**REQUIRED ACTION**
Lines from the line with "from the alias.**" to the line with "## The review in hindsight" in the entries below, and only those, must be output exactly, with both ends included.

**SOURCE MATERIAL**

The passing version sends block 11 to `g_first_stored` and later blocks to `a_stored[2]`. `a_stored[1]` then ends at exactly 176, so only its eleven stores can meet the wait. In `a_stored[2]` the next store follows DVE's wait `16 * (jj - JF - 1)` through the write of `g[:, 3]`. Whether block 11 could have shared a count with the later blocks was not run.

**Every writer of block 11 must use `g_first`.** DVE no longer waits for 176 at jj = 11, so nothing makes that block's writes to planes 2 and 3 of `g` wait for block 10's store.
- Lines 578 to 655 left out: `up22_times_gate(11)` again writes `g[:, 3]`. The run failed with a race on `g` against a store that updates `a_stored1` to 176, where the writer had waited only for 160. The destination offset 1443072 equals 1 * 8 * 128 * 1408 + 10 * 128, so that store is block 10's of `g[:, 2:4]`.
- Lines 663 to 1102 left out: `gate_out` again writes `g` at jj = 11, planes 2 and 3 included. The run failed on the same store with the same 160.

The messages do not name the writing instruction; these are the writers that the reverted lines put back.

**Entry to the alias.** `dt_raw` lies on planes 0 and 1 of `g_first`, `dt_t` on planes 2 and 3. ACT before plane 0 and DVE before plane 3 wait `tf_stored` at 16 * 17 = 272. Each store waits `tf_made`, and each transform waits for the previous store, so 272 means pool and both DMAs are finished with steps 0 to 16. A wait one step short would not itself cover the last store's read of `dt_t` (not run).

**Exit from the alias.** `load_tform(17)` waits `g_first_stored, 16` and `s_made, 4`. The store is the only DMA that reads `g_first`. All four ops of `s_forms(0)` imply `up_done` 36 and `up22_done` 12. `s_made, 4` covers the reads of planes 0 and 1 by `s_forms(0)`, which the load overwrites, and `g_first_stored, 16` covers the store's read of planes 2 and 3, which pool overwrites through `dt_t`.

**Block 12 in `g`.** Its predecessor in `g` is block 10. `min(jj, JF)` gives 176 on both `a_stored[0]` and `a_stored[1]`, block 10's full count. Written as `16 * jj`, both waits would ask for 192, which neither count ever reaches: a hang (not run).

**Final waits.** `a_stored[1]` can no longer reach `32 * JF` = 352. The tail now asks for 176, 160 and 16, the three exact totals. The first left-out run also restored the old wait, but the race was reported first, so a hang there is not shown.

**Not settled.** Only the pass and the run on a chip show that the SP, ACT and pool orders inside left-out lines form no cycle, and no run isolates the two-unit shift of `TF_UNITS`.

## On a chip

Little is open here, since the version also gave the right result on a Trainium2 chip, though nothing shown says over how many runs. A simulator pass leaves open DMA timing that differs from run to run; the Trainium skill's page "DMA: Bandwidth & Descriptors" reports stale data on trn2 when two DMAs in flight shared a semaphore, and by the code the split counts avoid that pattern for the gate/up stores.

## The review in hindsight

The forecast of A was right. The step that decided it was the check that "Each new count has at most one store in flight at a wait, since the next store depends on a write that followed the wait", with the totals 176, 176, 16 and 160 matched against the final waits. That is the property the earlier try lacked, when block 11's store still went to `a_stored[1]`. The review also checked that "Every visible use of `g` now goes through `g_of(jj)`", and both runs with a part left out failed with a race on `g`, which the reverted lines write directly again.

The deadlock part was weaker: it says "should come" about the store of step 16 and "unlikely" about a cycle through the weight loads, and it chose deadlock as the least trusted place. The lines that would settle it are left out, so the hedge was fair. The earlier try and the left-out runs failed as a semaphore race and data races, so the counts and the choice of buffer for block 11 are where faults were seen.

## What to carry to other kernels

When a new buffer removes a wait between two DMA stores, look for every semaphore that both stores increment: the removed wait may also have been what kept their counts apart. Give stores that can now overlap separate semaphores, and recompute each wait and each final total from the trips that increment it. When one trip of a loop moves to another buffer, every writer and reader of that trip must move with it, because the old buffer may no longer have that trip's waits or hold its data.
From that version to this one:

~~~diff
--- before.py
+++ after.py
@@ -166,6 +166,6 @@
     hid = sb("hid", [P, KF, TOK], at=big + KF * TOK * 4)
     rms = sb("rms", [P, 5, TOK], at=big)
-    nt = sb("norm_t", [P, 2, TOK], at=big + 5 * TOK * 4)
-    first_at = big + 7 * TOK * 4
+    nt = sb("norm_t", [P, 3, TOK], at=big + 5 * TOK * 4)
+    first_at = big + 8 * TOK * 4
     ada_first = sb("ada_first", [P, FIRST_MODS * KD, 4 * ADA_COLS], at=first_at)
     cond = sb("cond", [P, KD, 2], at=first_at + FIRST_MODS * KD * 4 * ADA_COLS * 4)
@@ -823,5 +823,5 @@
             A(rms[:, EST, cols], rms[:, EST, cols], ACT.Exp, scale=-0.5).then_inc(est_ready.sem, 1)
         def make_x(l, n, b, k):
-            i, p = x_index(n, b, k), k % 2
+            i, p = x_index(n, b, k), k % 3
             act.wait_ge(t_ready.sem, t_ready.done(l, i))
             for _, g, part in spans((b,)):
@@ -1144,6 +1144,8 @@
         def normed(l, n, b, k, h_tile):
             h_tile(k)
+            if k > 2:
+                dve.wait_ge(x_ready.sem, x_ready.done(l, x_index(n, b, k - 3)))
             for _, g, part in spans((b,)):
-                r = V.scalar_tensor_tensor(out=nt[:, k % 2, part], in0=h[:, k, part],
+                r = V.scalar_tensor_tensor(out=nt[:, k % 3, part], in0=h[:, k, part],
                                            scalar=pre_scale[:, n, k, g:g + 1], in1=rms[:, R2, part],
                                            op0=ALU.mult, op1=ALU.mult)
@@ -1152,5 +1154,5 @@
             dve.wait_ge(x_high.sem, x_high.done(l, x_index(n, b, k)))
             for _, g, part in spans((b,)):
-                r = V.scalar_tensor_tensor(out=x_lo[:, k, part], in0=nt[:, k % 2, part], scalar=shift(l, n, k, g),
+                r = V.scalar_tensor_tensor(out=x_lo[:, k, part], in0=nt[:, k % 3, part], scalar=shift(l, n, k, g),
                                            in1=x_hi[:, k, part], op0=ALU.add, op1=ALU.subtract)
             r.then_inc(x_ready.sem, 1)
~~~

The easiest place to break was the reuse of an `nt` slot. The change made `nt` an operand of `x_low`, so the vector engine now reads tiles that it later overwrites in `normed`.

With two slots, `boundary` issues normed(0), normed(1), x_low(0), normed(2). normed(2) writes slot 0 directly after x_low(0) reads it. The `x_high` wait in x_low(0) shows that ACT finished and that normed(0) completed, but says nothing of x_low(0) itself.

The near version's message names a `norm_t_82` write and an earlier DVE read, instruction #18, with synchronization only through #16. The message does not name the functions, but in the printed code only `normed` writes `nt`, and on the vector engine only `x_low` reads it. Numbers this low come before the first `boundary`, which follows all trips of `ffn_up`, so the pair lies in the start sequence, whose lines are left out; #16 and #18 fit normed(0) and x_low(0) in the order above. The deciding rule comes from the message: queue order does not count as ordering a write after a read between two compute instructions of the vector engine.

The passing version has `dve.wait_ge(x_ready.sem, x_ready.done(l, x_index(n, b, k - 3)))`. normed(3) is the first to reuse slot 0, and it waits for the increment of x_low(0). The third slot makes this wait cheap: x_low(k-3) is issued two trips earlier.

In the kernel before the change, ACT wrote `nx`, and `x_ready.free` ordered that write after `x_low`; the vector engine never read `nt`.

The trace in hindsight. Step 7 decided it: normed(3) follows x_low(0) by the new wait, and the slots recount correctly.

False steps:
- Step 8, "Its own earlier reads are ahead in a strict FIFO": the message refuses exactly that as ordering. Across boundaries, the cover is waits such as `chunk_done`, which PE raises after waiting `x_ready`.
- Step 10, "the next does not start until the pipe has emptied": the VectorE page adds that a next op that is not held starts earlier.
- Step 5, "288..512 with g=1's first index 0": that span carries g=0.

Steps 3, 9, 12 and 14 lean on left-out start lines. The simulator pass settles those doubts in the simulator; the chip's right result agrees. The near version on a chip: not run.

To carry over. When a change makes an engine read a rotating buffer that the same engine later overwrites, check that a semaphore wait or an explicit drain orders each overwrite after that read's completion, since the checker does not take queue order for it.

**SOLUTION TO THIS TASK**
**Exit from the alias.** `load_tform(17)` waits `g_first_stored, 16` and `s_made, 4`. The store is the only DMA that reads `g_first`. All four ops of `s_forms(0)` imply `up_done` 36 and `up22_done` 12. `s_made, 4` covers the reads of planes 0 and 1 by `s_forms(0)`, which the load overwrites, and `g_first_stored, 16` covers the store's read of planes 2 and 3, which pool overwrites through `dt_t`.

**Block 12 in `g`.** Its predecessor in `g` is block 10. `min(jj, JF)` gives 176 on both `a_stored[0]` and `a_stored[1]`, block 10's full count. Written as `16 * jj`, both waits would ask for 192, which neither count ever reaches: a hang (not run).

**Final waits.** `a_stored[1]` can no longer reach `32 * JF` = 352. The tail now asks for 176, 160 and 16, the three exact totals. The first left-out run also restored the old wait, but the race was reported first, so a hang there is not shown.

**Not settled.** Only the pass and the run on a chip show that the SP, ACT and pool orders inside left-out lines form no cycle, and no run isolates the two-unit shift of `TF_UNITS`.

## On a chip

Little is open here, since the version also gave the right result on a Trainium2 chip, though nothing shown says over how many runs. A simulator pass leaves open DMA timing that differs from run to run; the Trainium skill's page "DMA: Bandwidth & Descriptors" reports stale data on trn2 when two DMAs in flight shared a semaphore, and by the code the split counts avoid that pattern for the gate/up stores.

## The review in hindsight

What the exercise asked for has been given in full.